**Task directions**
Filter the entries that follow, copying every line in which the word "granted" appears.

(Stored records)

··········

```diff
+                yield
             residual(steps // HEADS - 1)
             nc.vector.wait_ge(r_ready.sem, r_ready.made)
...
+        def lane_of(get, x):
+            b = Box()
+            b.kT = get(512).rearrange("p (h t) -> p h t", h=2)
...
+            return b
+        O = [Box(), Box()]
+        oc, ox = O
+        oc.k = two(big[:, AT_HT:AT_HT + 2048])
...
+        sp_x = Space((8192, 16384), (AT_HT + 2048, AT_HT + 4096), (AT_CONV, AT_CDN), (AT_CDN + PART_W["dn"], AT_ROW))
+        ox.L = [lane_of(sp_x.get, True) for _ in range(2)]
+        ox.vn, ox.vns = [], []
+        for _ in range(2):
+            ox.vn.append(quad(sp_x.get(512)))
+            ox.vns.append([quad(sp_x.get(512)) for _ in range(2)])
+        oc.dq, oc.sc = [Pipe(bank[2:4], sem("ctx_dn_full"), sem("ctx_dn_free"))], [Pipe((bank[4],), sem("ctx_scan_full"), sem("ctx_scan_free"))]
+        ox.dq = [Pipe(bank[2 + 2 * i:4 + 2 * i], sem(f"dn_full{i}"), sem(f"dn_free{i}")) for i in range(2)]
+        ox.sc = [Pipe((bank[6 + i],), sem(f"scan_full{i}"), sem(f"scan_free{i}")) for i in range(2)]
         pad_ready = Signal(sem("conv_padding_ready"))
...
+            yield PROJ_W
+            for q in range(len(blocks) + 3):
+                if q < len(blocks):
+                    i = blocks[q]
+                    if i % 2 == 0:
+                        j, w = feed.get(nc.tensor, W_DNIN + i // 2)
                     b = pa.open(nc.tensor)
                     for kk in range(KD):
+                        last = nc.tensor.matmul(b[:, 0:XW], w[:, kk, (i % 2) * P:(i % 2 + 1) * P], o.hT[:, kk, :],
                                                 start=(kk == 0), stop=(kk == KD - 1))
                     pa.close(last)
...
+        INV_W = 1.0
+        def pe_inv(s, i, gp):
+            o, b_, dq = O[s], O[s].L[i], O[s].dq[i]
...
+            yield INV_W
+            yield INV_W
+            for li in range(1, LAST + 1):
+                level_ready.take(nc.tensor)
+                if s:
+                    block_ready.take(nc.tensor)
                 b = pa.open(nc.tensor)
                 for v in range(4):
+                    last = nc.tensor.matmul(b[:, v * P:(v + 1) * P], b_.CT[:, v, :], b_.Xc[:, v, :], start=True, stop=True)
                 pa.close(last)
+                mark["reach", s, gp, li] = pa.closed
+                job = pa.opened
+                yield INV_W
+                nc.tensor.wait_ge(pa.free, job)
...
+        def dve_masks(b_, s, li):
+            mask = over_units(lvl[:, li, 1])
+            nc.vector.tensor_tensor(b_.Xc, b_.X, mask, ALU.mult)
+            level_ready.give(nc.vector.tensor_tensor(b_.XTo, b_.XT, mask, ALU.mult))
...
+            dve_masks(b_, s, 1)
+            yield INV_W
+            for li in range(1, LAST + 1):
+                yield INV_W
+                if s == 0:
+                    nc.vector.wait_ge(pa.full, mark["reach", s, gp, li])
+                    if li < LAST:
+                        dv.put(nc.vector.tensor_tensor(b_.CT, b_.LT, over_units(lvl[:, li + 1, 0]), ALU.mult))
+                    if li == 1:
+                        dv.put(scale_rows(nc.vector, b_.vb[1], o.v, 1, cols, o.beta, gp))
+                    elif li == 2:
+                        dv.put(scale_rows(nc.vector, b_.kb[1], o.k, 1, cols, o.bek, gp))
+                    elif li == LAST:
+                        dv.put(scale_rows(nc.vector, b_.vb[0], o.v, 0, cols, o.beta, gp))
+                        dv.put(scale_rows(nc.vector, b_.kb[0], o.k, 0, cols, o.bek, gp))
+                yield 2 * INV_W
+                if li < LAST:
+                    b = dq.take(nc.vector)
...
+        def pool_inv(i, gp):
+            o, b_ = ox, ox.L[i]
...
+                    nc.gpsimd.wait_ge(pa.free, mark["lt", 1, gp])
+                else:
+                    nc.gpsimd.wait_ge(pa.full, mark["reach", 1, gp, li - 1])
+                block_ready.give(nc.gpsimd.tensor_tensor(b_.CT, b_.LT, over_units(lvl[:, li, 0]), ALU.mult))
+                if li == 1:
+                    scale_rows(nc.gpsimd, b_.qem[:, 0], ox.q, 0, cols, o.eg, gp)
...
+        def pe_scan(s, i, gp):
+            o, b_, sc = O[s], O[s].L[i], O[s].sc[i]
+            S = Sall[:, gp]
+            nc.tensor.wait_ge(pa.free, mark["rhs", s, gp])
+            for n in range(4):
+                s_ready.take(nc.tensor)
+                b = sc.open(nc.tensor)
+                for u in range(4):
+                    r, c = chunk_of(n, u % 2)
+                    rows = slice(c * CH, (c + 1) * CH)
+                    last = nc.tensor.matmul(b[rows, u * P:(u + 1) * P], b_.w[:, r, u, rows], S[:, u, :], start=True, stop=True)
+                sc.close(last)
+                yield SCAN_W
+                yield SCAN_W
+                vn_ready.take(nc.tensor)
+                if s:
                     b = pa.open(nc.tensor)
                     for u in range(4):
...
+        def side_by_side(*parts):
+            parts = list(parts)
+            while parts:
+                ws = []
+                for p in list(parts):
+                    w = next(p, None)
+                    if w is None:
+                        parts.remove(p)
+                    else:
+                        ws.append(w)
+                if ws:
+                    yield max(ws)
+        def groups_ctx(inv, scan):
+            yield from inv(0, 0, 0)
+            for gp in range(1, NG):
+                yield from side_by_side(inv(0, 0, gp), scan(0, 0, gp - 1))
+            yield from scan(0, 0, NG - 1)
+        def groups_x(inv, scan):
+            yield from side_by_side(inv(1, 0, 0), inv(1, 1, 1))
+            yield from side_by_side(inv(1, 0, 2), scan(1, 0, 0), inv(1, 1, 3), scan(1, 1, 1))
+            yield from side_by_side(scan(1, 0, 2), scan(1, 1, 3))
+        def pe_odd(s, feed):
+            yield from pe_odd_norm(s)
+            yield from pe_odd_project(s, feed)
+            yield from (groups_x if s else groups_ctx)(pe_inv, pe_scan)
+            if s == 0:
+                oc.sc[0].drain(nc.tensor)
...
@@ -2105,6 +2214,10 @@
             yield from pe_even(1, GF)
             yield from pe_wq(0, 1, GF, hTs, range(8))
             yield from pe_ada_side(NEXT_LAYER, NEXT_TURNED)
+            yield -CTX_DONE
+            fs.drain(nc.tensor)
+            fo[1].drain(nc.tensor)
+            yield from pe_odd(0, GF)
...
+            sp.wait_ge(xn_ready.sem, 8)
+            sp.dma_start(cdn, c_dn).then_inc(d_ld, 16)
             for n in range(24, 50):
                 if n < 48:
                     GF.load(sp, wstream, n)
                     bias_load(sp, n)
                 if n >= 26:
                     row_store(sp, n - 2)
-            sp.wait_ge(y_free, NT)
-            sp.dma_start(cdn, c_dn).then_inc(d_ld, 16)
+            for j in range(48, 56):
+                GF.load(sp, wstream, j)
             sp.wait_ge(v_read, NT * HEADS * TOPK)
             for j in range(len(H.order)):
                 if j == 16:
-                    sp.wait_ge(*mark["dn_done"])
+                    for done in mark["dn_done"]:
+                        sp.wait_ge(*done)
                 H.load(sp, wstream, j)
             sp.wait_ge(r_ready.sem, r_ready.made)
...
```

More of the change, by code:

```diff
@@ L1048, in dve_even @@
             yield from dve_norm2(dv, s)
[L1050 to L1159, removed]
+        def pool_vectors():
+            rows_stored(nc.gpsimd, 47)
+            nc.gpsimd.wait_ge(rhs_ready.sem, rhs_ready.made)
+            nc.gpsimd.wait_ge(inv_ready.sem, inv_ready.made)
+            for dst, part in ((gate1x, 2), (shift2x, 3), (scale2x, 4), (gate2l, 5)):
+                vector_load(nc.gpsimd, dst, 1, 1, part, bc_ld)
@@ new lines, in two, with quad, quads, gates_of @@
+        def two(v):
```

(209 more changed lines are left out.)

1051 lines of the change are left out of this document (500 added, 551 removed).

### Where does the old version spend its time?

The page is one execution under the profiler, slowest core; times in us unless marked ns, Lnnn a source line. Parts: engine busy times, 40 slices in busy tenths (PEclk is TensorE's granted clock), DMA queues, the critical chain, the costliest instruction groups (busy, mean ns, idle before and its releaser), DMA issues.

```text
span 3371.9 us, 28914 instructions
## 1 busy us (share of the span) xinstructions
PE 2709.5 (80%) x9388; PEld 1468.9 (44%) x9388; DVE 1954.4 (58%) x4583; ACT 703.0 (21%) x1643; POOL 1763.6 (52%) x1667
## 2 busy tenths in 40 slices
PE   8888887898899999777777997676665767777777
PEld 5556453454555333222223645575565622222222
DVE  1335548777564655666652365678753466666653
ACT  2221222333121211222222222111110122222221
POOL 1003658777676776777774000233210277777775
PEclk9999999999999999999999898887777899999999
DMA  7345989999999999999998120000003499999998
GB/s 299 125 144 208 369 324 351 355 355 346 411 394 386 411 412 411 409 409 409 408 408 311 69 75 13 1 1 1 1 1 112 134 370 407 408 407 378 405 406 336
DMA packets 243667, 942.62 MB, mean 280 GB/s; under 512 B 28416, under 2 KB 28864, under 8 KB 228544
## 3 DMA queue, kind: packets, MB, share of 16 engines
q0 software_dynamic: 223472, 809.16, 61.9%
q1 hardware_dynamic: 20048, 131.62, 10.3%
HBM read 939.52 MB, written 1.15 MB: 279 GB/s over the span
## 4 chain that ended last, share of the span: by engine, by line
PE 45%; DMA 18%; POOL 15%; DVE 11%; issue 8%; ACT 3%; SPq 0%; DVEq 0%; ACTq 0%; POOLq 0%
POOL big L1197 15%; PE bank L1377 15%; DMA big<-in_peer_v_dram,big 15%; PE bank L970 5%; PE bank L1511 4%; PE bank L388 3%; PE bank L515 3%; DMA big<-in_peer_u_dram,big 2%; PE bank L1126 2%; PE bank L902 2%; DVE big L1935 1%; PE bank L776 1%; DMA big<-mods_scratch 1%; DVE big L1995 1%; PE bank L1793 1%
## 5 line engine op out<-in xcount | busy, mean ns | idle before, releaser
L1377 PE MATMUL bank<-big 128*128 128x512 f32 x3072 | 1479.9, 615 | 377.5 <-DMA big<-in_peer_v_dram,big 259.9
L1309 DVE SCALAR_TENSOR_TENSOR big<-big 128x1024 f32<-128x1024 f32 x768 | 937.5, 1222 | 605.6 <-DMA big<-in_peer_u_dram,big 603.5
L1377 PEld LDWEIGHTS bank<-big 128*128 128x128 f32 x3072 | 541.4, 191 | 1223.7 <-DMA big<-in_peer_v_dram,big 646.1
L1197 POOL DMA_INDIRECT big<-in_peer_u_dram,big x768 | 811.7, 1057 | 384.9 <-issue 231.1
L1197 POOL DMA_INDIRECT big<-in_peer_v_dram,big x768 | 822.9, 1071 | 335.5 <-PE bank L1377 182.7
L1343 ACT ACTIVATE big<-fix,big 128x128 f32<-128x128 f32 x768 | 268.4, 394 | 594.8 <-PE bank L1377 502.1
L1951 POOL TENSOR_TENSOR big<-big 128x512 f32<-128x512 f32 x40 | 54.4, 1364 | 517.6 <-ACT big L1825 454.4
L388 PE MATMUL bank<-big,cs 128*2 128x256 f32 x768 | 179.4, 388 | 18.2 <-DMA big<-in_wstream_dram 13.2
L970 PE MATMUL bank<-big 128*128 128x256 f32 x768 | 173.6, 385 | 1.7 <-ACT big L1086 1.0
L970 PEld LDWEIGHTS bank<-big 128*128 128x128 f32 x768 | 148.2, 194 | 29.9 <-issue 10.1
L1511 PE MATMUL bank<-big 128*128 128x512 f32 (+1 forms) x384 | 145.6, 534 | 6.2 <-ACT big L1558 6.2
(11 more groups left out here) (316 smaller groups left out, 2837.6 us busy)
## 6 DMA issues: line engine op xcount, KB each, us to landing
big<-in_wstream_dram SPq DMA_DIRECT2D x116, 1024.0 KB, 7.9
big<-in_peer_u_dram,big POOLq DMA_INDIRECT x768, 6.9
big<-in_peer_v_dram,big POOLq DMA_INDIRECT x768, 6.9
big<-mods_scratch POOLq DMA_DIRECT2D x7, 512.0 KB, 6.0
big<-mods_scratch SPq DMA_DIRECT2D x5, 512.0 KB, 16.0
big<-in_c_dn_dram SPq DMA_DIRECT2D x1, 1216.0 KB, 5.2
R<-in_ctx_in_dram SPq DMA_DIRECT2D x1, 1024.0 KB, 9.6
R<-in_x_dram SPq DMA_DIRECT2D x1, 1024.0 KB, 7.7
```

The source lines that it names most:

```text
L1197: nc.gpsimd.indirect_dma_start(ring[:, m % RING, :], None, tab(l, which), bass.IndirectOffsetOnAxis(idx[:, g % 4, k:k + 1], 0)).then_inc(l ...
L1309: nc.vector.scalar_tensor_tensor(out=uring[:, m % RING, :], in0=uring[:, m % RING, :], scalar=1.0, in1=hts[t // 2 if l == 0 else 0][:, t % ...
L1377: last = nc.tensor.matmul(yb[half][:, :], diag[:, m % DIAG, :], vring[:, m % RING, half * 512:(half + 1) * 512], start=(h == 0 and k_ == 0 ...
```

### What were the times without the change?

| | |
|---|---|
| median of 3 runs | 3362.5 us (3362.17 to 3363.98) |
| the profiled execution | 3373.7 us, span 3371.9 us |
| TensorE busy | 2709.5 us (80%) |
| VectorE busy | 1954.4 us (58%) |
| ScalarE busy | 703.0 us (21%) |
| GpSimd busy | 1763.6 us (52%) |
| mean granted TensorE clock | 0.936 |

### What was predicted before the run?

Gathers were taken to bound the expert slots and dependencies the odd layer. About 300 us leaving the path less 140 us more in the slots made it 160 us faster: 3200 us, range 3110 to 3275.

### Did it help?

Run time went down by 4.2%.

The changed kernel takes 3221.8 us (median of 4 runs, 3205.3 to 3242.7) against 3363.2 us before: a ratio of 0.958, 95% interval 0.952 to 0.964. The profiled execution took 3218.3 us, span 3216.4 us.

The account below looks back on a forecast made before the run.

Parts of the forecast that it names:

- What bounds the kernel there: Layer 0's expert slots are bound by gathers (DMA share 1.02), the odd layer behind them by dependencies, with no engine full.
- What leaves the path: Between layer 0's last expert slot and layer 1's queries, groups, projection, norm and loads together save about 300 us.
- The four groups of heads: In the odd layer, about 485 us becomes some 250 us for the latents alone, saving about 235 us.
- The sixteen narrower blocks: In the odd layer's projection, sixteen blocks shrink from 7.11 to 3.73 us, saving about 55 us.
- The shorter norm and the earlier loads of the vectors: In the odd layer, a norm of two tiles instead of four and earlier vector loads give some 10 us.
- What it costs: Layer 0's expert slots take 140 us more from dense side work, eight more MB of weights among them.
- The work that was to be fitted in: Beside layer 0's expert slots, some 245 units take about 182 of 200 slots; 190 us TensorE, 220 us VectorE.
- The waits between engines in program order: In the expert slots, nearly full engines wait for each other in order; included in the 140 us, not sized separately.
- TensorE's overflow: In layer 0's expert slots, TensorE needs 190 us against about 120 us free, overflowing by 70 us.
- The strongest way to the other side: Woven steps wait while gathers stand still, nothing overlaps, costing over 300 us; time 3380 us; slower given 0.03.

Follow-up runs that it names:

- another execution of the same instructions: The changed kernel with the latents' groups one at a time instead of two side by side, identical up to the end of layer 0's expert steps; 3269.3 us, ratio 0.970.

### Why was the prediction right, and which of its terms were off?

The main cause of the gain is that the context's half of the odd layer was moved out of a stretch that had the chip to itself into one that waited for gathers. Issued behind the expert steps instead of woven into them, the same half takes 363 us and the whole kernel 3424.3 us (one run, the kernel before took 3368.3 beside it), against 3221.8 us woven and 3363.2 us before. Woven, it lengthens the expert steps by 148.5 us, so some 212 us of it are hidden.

··········

**Answer to this exercise**
The page is one execution under the profiler, slowest core; times in us unless marked ns, Lnnn a source line. Parts: engine busy times, 40 slices in busy tenths (PEclk is TensorE's granted clock), DMA queues, the critical chain, the costliest instruction groups (busy, mean ns, idle before and its releaser), DMA issues.
| mean granted TensorE clock | 0.936 |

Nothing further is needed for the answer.